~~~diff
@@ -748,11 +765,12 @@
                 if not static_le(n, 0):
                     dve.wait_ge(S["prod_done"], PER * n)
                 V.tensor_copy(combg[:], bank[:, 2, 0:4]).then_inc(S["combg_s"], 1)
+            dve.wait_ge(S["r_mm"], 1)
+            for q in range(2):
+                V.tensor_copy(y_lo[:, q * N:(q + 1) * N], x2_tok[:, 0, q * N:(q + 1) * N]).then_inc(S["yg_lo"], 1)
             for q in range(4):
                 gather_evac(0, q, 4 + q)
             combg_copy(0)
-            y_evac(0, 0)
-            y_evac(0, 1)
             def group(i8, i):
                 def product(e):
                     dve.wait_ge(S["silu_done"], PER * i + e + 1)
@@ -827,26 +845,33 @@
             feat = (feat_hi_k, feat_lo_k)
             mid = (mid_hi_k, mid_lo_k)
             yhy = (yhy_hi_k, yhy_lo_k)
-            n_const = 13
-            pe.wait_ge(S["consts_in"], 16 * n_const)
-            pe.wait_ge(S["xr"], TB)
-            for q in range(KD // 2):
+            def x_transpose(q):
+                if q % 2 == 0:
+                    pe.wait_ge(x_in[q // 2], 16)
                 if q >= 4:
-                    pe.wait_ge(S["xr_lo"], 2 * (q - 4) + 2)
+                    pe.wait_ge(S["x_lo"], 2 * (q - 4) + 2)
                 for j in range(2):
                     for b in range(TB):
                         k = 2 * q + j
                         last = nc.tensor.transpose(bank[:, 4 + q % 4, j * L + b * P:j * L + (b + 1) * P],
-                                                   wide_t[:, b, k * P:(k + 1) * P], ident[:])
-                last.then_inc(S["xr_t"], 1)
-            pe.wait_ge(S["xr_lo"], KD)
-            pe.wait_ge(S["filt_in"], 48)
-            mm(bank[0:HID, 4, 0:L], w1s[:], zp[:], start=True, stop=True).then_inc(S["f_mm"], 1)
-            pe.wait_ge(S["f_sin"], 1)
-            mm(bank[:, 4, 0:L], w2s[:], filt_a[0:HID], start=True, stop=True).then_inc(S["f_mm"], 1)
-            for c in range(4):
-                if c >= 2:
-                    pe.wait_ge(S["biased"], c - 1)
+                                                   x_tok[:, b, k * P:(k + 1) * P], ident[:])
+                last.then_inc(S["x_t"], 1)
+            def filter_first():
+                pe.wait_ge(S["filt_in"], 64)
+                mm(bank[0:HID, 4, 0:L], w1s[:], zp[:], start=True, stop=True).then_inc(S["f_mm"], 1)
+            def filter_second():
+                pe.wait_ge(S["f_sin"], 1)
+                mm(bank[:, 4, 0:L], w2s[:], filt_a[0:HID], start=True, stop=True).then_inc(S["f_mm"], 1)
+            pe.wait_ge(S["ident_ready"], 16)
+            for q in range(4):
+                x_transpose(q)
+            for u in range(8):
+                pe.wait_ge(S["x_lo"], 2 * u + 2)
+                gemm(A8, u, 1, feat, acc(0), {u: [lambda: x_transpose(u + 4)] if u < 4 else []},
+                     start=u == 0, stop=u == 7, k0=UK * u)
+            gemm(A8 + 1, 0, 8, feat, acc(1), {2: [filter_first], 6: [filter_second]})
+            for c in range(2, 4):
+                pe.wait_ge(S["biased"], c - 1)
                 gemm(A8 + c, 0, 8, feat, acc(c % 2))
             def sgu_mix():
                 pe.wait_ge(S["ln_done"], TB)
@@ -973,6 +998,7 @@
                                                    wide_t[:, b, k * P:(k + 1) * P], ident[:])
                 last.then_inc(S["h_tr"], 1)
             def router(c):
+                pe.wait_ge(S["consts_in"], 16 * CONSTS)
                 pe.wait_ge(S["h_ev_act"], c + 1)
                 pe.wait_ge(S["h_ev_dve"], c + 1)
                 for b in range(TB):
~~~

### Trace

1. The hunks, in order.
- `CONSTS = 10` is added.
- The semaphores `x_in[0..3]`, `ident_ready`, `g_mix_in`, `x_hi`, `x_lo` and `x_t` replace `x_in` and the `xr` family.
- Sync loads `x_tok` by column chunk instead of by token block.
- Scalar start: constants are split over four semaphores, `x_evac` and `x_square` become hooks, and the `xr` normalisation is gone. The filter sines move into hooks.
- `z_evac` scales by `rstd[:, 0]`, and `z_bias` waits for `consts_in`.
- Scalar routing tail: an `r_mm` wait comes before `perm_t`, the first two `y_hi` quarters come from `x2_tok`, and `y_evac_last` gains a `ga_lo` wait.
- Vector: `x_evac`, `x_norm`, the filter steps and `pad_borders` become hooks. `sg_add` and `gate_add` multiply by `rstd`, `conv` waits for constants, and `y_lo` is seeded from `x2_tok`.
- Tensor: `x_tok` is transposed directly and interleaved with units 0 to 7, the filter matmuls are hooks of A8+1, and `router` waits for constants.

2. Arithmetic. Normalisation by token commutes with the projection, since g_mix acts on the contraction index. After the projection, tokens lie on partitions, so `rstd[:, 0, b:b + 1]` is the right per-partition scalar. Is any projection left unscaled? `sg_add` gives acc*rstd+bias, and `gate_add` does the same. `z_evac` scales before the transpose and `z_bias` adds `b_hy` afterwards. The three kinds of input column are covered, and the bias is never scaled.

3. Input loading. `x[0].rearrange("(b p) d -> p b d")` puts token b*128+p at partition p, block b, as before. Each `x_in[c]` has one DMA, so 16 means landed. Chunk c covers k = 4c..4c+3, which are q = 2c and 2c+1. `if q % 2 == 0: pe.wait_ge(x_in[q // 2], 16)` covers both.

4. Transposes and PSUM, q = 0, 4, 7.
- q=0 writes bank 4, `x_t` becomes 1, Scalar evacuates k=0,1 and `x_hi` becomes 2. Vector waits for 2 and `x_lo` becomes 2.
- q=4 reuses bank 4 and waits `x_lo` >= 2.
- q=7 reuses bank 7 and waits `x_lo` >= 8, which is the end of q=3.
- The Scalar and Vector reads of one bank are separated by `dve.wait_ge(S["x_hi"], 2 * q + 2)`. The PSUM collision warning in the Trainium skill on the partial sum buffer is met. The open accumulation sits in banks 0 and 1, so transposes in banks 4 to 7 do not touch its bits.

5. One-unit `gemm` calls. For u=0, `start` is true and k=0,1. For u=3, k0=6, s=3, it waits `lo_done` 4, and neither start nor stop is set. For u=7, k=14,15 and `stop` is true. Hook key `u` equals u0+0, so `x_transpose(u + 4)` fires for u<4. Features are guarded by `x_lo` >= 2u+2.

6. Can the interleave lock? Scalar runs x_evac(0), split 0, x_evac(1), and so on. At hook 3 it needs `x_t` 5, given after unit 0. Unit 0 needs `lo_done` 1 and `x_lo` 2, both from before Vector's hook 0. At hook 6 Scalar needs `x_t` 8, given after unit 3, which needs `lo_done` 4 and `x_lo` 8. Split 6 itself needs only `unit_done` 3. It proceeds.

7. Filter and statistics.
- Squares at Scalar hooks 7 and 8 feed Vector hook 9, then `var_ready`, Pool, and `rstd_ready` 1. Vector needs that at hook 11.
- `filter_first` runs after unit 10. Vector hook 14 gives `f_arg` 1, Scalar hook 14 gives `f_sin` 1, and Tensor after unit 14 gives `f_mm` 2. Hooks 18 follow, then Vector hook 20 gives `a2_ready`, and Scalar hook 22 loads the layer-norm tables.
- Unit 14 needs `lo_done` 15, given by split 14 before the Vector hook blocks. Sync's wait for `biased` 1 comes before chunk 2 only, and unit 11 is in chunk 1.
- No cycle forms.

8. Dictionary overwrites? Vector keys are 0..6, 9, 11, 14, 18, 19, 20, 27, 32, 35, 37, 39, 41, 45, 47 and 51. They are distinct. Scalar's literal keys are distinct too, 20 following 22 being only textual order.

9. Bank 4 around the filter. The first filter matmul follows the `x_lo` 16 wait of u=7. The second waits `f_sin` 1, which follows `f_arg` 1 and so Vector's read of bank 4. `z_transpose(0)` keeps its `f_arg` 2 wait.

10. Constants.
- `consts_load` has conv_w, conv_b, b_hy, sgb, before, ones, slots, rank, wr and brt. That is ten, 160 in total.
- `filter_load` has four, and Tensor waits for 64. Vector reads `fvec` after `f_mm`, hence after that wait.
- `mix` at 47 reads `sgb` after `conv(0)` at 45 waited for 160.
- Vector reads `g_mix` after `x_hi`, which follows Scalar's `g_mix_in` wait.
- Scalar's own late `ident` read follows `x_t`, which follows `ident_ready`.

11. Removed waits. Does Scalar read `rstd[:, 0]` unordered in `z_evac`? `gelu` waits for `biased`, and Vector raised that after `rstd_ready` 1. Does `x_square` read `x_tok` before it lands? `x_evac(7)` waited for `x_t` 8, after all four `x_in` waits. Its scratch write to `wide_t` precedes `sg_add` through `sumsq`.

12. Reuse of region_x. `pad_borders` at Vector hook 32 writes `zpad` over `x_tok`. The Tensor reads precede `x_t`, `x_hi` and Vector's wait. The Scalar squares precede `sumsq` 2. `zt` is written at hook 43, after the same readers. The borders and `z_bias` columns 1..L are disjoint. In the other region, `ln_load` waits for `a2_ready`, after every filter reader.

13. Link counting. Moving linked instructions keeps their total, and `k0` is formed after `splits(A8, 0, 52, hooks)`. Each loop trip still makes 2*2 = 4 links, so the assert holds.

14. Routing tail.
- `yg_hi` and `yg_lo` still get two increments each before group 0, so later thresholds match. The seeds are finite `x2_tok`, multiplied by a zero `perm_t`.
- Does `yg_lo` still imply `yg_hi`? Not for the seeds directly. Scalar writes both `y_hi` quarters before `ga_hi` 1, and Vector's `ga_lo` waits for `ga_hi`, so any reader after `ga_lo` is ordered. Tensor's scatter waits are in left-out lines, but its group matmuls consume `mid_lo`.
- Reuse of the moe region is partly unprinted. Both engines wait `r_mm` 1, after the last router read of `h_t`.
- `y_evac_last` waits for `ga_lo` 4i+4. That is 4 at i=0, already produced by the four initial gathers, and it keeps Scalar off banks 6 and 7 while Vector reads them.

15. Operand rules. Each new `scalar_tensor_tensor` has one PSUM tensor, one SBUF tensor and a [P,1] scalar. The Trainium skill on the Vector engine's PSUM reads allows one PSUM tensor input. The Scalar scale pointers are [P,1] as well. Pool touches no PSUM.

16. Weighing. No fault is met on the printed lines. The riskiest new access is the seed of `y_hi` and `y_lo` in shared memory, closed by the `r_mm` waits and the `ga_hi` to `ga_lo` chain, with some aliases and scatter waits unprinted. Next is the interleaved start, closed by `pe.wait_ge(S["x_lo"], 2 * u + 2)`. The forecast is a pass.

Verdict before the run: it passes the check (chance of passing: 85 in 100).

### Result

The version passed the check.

══════════════════════════════

▸ WORK INSTRUCTION:
Lines holding "from": count them across the data and reply with the number alone.

▸ ANSWER SPACE:
3